_LISTED RECORDS_.
+---+
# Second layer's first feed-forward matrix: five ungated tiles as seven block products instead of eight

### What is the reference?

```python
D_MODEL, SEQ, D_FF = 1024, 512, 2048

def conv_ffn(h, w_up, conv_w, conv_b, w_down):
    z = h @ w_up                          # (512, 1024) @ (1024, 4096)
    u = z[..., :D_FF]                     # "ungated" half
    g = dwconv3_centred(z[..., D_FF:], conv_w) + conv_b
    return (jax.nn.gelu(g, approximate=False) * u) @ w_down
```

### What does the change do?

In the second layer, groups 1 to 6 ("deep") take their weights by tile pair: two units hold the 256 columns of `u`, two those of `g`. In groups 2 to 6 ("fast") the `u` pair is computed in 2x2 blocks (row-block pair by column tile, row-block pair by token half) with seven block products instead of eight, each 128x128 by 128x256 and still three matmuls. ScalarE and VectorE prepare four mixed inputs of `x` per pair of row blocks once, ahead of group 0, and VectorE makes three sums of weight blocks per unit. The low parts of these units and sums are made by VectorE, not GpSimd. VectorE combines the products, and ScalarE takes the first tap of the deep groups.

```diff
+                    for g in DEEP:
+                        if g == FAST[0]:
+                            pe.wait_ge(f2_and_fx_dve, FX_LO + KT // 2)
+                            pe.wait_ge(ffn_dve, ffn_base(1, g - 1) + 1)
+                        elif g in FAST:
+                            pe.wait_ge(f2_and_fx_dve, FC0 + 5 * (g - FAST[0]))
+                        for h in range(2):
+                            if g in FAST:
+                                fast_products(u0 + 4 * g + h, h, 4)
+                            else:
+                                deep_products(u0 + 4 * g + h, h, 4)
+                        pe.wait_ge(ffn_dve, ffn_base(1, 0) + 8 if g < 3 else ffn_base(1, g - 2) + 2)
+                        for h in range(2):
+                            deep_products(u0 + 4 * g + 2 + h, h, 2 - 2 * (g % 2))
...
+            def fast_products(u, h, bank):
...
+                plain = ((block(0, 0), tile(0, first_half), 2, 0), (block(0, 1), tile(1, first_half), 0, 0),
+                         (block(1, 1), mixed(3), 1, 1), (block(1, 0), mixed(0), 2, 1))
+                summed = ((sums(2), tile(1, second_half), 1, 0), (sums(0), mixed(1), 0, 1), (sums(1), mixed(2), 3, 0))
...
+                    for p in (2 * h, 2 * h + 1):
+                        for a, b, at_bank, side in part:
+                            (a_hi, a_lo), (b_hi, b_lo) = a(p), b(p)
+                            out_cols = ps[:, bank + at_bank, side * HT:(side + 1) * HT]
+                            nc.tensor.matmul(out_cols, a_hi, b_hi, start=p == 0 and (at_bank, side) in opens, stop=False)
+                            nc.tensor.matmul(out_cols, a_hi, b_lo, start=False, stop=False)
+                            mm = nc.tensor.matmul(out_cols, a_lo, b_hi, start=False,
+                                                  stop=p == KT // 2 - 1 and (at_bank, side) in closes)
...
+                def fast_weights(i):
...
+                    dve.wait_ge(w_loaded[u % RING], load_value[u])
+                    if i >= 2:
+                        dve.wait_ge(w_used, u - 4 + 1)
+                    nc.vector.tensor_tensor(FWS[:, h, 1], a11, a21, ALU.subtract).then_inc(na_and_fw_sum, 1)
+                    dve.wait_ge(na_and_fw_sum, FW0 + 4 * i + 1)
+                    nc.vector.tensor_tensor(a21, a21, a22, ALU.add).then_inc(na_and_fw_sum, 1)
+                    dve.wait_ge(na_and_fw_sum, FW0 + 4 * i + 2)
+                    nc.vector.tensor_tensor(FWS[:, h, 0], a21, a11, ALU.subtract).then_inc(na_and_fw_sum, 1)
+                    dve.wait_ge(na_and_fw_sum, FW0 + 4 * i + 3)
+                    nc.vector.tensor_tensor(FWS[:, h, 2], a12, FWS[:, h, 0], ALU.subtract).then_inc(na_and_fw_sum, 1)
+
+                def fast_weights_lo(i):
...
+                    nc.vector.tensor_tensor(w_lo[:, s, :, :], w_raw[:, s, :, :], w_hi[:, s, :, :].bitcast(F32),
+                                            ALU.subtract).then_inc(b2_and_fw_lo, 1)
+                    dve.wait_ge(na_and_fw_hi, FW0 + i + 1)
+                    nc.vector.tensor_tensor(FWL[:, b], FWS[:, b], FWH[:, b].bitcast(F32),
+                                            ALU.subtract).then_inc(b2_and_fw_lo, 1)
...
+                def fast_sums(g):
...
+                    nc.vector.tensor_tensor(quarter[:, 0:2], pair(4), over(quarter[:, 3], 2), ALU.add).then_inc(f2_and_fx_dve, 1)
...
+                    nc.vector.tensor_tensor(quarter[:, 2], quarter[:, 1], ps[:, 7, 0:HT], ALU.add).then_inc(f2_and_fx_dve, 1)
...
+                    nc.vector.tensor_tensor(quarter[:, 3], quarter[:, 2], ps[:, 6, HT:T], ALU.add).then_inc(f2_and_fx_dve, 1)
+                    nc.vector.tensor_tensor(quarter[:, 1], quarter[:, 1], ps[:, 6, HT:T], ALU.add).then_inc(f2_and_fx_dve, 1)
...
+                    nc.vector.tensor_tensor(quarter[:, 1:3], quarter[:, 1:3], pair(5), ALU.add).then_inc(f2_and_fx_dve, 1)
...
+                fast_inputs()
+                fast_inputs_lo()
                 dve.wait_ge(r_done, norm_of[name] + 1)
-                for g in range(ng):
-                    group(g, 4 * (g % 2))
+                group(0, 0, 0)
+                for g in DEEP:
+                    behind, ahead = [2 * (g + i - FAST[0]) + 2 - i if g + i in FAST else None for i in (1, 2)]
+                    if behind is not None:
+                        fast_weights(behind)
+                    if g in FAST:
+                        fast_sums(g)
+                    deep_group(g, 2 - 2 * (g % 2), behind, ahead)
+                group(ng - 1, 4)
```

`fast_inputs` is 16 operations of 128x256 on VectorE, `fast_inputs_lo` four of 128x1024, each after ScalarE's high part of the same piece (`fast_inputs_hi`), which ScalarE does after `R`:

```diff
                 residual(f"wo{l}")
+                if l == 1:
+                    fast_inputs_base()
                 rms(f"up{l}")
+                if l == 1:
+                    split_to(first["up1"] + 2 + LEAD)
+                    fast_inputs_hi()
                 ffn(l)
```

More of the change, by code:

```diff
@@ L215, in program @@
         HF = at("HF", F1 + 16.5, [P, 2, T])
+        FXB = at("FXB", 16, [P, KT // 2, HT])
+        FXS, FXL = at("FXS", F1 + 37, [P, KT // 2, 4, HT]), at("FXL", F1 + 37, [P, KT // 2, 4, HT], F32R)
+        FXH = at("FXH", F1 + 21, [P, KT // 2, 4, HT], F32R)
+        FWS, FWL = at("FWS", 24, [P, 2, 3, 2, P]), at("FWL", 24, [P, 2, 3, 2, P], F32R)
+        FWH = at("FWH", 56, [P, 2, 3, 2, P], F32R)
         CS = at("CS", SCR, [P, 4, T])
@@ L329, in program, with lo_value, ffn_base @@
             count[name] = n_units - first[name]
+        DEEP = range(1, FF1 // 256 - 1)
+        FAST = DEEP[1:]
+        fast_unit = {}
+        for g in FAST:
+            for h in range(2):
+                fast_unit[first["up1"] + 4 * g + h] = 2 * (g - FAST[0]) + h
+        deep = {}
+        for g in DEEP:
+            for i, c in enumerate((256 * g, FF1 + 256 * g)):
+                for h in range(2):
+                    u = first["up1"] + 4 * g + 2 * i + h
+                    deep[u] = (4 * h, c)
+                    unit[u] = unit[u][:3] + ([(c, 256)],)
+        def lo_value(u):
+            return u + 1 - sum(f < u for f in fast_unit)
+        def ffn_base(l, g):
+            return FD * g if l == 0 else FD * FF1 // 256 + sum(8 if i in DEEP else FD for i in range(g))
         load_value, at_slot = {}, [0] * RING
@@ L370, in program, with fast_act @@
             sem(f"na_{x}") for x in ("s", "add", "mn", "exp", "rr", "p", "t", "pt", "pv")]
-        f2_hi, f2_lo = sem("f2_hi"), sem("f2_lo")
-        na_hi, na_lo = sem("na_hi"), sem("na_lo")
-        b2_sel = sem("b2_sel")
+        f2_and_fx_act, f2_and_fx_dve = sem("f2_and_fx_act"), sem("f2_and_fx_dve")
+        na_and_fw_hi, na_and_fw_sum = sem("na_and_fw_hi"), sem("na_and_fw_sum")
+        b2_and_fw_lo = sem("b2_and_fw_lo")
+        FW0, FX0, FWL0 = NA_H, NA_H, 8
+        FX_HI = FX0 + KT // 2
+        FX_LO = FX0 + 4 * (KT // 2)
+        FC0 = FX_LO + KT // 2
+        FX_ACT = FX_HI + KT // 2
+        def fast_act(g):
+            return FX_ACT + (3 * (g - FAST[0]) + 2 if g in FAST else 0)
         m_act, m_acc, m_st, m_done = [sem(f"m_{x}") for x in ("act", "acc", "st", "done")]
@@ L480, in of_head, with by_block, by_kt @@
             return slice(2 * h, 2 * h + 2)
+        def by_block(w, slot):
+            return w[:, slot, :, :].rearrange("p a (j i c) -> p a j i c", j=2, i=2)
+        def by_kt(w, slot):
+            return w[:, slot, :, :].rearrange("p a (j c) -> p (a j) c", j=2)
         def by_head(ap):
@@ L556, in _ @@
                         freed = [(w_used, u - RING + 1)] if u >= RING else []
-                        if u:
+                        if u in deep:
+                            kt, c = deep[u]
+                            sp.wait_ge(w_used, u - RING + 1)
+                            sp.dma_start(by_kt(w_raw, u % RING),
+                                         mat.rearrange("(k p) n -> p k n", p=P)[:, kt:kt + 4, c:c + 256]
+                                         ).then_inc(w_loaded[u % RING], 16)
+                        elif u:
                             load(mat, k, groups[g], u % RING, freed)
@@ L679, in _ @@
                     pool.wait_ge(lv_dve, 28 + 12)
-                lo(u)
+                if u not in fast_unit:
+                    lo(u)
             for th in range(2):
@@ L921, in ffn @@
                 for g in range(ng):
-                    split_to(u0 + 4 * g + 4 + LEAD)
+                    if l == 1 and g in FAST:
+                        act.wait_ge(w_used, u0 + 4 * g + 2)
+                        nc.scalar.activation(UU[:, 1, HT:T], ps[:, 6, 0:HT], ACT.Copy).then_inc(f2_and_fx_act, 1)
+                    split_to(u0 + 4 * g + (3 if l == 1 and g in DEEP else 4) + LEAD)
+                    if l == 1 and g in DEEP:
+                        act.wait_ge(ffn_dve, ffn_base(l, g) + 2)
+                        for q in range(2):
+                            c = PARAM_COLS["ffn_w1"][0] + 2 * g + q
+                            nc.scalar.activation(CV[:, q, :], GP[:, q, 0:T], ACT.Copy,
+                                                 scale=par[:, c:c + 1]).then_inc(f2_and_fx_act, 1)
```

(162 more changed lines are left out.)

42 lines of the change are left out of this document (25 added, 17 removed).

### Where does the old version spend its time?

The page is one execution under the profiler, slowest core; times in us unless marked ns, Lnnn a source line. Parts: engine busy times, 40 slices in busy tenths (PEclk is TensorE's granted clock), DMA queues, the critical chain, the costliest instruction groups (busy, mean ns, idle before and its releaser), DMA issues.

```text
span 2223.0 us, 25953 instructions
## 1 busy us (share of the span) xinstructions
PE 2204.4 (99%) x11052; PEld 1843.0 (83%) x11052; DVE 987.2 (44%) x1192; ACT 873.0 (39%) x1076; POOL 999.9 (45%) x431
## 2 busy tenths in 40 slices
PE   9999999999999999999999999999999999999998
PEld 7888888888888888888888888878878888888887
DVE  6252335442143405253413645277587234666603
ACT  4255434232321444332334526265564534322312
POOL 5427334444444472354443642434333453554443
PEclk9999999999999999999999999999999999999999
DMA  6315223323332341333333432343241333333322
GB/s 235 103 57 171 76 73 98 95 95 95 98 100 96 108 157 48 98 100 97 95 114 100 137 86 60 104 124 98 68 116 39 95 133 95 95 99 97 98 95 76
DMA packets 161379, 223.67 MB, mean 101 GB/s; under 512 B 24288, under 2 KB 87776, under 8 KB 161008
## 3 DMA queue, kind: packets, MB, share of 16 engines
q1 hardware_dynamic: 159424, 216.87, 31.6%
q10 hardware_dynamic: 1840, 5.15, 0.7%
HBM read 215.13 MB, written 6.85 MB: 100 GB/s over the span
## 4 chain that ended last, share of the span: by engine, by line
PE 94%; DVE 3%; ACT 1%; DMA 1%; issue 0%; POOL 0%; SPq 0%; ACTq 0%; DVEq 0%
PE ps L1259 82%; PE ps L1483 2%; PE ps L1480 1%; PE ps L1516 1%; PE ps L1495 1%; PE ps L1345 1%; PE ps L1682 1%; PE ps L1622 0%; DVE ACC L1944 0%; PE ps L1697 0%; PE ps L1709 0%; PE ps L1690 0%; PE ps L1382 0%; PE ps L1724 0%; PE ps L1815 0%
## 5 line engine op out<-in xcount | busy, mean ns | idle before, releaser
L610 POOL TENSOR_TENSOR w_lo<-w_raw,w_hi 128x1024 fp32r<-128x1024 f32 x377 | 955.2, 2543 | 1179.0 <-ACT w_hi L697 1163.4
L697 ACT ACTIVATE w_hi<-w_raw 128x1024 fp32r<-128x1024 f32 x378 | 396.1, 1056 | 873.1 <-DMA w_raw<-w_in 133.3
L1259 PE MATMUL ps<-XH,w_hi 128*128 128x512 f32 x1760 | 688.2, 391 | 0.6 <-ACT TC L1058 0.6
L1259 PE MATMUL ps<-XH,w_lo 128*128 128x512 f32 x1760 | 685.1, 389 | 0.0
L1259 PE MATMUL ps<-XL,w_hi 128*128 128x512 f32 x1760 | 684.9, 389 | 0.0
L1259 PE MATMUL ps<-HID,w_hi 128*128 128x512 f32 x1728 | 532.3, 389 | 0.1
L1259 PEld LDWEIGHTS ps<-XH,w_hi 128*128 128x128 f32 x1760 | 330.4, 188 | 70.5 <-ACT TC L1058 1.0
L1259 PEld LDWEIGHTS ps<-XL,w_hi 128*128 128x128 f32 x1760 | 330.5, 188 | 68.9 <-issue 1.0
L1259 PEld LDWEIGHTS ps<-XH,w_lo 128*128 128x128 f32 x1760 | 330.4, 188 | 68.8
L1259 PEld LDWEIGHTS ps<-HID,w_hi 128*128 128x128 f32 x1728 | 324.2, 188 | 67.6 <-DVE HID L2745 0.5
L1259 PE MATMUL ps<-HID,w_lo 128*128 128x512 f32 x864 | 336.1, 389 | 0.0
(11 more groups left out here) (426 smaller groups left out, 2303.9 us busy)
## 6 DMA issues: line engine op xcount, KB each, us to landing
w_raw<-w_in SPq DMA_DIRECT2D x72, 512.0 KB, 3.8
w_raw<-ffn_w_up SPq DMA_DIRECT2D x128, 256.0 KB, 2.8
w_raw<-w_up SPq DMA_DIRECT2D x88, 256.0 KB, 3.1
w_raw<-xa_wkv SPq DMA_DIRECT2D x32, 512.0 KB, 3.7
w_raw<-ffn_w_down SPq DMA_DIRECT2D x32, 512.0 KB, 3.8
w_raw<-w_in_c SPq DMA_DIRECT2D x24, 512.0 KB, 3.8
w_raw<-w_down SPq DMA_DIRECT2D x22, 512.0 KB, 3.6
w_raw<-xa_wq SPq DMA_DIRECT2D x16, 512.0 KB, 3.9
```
+---+
_PROBLEM REQUIREMENTS_. How many lines in the entries contain the string "What"? Answer with the number only.

_RESPONSE TO THE EXERCISE_. 2